◆ Required work ◆
Word for word, return the lines from the start of the entries below through the line that has "c == 2 waits".

↓

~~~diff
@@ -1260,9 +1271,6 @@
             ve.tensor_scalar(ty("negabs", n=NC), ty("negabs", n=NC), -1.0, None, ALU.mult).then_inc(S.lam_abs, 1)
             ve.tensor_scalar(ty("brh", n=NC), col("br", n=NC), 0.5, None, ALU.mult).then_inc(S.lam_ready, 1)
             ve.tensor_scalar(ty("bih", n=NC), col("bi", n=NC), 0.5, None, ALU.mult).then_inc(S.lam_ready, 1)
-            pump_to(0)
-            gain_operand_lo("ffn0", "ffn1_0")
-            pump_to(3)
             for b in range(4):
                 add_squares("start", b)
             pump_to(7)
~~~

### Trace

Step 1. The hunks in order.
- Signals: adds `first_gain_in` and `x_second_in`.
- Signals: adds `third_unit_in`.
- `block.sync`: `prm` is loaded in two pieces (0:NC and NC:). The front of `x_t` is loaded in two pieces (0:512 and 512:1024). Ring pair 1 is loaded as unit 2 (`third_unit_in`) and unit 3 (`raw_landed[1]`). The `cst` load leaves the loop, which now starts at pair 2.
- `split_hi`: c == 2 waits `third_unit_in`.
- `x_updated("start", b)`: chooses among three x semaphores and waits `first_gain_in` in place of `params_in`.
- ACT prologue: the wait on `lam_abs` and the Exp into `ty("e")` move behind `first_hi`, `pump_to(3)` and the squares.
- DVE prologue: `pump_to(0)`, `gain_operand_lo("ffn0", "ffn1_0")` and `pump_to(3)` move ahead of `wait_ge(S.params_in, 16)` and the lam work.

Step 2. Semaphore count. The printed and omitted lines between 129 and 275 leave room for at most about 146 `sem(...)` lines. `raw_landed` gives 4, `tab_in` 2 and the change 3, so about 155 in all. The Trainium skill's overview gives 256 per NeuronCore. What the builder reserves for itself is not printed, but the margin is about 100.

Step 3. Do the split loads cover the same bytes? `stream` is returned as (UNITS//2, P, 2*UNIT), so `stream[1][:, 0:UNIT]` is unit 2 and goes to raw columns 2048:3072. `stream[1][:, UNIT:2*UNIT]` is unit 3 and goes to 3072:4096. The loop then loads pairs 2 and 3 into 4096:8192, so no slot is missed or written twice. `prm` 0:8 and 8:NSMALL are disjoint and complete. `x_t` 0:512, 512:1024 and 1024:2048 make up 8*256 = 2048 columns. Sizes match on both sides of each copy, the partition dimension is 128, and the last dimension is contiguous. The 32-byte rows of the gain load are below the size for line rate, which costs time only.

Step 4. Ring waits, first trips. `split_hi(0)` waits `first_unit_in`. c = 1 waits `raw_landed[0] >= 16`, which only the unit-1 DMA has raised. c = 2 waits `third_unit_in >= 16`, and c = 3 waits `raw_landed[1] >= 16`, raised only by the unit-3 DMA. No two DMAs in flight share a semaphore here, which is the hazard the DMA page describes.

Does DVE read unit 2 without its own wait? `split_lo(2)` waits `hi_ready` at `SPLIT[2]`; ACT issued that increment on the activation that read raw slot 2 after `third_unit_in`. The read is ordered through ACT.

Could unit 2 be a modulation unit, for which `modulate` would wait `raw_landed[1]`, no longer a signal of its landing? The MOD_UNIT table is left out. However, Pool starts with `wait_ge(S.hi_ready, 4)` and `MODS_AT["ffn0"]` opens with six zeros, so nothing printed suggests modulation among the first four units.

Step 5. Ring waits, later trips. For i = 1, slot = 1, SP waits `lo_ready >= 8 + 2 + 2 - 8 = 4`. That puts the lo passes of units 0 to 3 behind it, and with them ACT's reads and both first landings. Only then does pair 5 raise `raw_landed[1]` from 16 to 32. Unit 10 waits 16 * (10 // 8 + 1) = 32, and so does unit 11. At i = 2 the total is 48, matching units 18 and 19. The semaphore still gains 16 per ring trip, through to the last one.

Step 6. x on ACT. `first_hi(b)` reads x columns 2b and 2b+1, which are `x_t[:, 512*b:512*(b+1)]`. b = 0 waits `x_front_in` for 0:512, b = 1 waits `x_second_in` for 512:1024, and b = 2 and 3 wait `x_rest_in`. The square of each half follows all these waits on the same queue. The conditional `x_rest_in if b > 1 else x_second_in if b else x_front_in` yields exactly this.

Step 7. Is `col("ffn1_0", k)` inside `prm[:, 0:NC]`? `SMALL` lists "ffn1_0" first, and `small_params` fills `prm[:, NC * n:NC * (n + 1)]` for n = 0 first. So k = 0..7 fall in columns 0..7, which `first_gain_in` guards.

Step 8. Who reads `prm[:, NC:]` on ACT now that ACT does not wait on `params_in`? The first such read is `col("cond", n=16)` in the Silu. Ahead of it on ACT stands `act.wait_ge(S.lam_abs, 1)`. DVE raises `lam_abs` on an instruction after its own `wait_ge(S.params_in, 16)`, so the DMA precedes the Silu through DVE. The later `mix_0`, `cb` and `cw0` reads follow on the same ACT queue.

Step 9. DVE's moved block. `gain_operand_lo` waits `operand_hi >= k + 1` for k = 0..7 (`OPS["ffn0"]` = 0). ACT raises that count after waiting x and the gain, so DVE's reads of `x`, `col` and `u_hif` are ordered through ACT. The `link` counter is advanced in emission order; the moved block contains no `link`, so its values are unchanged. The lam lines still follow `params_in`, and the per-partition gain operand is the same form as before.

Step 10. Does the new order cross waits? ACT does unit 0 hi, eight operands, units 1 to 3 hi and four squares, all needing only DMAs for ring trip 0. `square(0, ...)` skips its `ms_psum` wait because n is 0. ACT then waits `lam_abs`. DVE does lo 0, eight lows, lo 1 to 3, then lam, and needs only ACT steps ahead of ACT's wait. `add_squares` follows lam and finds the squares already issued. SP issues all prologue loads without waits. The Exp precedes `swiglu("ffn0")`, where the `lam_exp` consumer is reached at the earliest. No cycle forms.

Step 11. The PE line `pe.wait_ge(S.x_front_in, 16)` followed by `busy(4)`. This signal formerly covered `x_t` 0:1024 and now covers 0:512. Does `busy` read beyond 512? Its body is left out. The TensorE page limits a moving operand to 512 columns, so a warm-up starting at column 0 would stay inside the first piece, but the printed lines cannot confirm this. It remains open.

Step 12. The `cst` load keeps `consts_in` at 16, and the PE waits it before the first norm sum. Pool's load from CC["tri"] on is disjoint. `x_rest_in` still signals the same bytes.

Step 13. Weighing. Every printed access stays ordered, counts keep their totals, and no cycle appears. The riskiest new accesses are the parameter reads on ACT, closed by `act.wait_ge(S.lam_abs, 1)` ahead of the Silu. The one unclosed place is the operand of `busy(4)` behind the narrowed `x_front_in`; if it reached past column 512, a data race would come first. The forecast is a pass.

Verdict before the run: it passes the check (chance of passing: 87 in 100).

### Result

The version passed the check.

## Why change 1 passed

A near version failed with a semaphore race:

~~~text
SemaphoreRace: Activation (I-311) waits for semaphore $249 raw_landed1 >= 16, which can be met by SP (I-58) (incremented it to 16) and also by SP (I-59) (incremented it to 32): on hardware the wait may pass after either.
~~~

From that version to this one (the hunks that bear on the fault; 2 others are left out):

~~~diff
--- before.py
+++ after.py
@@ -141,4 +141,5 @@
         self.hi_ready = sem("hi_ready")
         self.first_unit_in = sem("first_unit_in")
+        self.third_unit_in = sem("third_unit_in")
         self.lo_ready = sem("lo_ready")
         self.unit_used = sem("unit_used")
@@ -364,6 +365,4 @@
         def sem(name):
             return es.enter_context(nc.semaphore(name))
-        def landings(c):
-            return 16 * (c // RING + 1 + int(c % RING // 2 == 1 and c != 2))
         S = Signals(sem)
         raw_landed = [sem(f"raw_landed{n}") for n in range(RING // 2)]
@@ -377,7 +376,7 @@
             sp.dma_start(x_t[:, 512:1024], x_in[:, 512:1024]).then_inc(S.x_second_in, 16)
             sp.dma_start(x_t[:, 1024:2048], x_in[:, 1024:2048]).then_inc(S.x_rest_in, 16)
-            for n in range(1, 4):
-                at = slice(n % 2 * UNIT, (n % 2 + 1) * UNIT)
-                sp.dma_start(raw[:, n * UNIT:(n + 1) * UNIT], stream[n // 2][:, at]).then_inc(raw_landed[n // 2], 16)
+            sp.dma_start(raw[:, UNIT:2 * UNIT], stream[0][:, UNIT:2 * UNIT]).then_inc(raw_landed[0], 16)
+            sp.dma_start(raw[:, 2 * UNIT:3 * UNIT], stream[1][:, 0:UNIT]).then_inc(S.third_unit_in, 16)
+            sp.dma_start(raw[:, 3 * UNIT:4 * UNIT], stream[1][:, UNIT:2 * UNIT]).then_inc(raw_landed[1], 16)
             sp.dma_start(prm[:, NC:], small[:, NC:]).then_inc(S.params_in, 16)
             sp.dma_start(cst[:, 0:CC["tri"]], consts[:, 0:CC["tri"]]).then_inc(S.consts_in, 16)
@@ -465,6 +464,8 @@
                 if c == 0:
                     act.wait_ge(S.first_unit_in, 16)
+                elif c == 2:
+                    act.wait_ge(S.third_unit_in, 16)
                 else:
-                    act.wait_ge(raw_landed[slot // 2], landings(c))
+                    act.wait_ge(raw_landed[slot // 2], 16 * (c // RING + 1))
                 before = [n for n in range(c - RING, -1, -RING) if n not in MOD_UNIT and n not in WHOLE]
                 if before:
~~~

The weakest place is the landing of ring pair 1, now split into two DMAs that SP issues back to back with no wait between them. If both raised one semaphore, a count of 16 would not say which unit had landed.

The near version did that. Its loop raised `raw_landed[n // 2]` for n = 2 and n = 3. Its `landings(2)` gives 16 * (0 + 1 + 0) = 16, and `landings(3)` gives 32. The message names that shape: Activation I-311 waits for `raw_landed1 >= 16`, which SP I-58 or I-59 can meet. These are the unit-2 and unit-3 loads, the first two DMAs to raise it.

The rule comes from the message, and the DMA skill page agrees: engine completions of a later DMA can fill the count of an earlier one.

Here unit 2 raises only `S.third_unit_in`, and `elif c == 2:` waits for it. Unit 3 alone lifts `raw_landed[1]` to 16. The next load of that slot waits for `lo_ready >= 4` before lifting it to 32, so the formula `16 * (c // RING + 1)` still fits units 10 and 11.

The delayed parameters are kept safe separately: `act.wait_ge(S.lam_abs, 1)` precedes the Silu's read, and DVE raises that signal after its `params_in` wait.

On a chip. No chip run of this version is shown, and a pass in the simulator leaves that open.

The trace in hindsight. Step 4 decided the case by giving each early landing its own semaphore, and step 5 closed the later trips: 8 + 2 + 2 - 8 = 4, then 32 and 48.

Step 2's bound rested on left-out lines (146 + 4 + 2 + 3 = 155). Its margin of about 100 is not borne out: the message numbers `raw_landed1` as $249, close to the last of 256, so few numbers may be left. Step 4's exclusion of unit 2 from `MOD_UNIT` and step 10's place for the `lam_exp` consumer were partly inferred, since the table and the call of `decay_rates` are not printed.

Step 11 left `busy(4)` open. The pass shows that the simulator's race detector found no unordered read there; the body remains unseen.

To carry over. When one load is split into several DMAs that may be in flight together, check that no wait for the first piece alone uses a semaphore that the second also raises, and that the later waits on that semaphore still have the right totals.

↑

◆ Response for this exercise ◆
~~~diff
@@ -1260,9 +1271,6 @@
             ve.tensor_scalar(ty("negabs", n=NC), ty("negabs", n=NC), -1.0, None, ALU.mult).then_inc(S.lam_abs, 1)
             ve.tensor_scalar(ty("brh", n=NC), col("br", n=NC), 0.5, None, ALU.mult).then_inc(S.lam_ready, 1)
             ve.tensor_scalar(ty("bih", n=NC), col("bi", n=NC), 0.5, None, ALU.mult).then_inc(S.lam_ready, 1)
-            pump_to(0)
-            gain_operand_lo("ffn0", "ffn1_0")
-            pump_to(3)
             for b in range(4):
                 add_squares("start", b)
             pump_to(7)
~~~

### Trace

Step 1. The hunks in order.
- Signals: adds `first_gain_in` and `x_second_in`.
- Signals: adds `third_unit_in`.
- `block.sync`: `prm` is loaded in two pieces (0:NC and NC:). The front of `x_t` is loaded in two pieces (0:512 and 512:1024). Ring pair 1 is loaded as unit 2 (`third_unit_in`) and unit 3 (`raw_landed[1]`). The `cst` load leaves the loop, which now starts at pair 2.
- `split_hi`: c == 2 waits `third_unit_in`.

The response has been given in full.